▶ **DATA FOR THIS EXERCISE**:

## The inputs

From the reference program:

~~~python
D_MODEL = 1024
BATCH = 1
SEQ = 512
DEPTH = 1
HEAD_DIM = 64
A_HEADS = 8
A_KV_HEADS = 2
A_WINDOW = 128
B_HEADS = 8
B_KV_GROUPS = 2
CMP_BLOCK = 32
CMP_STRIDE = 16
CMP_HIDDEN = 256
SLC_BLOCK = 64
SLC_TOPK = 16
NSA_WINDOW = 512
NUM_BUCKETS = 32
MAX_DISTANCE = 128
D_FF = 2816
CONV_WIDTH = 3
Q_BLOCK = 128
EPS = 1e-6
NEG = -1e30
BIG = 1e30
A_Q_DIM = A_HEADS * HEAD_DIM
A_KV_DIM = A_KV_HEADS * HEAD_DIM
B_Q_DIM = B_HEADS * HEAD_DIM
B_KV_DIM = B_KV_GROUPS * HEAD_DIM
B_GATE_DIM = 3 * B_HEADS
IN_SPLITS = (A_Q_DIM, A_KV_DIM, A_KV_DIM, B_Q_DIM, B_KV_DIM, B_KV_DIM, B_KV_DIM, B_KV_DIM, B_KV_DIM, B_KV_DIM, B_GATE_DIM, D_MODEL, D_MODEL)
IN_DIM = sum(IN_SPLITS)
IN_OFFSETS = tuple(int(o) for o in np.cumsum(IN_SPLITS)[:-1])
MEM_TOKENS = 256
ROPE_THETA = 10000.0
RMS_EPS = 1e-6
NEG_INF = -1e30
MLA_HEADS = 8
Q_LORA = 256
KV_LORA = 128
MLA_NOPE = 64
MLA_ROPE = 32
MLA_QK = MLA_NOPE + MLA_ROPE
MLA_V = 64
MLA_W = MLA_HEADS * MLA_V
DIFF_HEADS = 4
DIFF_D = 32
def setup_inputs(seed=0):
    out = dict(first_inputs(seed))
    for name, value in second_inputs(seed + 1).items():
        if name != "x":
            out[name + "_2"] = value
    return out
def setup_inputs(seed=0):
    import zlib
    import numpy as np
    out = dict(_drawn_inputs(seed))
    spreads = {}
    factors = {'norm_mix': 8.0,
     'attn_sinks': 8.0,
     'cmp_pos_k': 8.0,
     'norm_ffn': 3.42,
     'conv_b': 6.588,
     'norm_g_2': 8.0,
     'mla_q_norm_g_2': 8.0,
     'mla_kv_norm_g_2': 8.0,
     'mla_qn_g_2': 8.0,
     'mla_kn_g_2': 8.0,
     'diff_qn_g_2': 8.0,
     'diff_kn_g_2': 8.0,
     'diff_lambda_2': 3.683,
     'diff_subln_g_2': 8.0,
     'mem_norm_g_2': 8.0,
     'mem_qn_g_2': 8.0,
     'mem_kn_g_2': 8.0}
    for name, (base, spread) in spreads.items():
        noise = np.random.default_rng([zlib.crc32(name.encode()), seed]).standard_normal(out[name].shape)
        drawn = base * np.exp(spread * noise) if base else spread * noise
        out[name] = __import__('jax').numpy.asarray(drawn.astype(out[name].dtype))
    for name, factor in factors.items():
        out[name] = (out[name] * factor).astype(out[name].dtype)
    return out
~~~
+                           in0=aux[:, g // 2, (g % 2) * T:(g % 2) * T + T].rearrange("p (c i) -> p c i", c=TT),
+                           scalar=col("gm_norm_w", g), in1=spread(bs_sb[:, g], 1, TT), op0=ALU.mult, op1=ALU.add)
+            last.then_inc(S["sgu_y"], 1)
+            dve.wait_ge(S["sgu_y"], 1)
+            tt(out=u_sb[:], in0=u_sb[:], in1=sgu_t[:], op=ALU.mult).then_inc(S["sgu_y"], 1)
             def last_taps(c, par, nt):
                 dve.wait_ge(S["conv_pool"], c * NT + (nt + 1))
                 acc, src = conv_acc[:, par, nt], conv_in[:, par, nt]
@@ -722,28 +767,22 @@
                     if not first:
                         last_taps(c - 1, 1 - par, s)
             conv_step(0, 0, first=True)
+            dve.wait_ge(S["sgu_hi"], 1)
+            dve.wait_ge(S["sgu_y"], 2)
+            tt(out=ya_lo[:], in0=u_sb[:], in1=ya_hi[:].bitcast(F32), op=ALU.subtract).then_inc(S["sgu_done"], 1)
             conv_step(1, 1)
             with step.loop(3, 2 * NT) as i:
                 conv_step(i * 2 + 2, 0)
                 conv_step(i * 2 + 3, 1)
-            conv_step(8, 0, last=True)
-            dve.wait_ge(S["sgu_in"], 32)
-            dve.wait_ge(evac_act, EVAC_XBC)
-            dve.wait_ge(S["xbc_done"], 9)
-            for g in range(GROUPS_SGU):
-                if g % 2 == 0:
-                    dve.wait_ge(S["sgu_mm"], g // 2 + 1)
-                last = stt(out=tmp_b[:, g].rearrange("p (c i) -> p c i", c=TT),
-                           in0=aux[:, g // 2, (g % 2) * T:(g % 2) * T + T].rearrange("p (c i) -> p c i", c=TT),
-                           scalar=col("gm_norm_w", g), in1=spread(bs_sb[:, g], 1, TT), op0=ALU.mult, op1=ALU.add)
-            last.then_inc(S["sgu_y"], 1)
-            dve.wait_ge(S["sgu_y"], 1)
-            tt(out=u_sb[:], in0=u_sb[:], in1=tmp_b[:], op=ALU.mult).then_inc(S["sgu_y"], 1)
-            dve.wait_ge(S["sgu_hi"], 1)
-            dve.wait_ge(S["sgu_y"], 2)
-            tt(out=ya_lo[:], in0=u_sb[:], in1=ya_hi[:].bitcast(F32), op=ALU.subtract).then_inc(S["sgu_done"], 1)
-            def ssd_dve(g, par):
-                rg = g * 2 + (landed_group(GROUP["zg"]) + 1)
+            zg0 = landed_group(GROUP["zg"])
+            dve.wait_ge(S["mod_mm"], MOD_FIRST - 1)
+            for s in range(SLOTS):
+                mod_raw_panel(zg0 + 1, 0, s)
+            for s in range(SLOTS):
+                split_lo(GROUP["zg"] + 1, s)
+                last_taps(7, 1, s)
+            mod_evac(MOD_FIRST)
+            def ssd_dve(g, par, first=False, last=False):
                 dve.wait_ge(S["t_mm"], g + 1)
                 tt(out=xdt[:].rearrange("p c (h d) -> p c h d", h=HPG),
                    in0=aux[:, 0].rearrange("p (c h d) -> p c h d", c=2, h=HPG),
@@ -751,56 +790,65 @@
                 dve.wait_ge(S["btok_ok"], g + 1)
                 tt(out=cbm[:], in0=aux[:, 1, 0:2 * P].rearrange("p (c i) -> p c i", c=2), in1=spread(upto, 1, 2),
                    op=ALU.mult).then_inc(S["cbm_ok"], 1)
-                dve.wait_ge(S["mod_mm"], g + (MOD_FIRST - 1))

▶ **EXERCISE PROMPT**: Search the listing above for the word "spreads", and copy every line that has it.

▶ **RESPONSE AREA**:
    spreads = {}
    for name, (base, spread) in spreads.items():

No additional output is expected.